# What to do
Produce an exact copy of the lines below, starting at the first and ending with the line containing "CONV_WIDTH = 31".

# Source records
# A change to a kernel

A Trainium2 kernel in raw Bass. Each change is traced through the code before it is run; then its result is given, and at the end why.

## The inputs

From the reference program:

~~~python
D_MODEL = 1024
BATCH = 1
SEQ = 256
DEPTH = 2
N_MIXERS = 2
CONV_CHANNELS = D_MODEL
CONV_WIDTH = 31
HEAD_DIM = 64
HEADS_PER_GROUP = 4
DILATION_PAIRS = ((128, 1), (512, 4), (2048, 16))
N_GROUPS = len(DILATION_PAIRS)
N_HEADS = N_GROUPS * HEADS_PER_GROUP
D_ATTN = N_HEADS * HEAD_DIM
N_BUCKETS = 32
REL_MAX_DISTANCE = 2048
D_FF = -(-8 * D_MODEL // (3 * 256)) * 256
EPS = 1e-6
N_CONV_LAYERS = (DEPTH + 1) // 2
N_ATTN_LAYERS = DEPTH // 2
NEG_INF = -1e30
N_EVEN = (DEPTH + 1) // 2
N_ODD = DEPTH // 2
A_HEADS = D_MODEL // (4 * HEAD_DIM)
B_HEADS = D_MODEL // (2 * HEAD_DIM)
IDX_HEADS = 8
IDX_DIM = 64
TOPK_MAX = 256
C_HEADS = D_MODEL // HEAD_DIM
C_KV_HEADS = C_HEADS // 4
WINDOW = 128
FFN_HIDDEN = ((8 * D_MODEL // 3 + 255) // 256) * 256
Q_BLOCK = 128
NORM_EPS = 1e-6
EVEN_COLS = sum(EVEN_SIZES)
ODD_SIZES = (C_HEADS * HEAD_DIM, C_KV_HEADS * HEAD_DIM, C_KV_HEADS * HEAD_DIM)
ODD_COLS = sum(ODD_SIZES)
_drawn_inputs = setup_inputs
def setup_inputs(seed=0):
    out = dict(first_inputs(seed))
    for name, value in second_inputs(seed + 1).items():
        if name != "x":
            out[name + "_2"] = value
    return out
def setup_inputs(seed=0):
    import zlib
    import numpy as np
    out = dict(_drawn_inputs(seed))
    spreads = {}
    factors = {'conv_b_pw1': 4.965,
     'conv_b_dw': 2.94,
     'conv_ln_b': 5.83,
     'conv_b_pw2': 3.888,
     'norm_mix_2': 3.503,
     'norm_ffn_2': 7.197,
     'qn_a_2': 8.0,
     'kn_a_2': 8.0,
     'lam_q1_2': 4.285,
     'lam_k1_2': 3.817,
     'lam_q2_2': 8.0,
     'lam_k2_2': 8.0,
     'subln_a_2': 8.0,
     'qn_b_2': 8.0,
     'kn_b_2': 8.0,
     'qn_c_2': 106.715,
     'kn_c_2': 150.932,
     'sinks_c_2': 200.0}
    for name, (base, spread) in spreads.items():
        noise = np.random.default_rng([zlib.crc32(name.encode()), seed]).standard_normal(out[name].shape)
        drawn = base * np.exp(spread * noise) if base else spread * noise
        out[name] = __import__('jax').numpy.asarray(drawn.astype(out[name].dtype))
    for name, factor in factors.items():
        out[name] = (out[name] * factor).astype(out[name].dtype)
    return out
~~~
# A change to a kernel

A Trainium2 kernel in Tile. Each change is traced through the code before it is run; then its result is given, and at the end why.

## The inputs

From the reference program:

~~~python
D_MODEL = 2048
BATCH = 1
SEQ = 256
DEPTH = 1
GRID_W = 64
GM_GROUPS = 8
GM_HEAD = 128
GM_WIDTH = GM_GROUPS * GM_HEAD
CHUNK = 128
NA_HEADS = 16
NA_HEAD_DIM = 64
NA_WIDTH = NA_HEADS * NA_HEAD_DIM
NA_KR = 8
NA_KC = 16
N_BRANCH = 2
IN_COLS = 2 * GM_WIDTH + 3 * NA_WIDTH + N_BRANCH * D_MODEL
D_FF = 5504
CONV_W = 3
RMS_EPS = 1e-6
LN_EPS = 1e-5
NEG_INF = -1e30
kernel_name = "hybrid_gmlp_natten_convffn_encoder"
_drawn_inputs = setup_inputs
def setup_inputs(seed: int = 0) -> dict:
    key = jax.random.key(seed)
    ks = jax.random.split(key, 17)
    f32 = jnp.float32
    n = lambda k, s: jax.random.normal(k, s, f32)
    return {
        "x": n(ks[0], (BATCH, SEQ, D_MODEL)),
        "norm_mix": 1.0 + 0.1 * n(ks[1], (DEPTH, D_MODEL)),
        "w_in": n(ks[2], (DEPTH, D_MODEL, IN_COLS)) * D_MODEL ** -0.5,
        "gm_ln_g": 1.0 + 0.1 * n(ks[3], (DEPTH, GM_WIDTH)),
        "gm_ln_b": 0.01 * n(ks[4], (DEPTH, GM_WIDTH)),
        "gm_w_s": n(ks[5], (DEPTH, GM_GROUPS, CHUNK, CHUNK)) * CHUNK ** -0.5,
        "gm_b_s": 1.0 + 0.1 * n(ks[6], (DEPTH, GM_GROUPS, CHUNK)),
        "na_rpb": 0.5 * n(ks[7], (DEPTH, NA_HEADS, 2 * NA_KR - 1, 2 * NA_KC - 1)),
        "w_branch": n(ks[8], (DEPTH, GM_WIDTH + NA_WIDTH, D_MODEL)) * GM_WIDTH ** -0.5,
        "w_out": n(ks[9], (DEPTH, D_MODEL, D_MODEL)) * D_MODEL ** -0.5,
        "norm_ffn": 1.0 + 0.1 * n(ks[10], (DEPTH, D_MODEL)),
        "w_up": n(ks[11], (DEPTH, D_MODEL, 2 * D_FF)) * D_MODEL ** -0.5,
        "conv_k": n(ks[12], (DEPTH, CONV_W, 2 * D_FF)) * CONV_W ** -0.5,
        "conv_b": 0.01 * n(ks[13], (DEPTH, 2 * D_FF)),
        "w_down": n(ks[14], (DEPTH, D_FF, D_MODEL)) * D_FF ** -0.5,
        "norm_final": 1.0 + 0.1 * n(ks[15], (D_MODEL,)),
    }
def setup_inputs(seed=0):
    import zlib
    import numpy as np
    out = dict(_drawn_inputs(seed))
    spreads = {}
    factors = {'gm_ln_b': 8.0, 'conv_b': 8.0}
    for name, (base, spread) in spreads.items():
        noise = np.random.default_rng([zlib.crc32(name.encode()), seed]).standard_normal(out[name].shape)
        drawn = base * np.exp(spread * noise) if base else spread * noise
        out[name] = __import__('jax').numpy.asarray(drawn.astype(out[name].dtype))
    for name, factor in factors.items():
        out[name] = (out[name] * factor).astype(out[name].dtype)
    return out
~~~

# Solution for this task
# A change to a kernel

A Trainium2 kernel in raw Bass. Each change is traced through the code before it is run; then its result is given, and at the end why.

## The inputs

From the reference program:

~~~python
D_MODEL = 1024
BATCH = 1
SEQ = 256
DEPTH = 2
N_MIXERS = 2
CONV_CHANNELS = D_MODEL
CONV_WIDTH = 31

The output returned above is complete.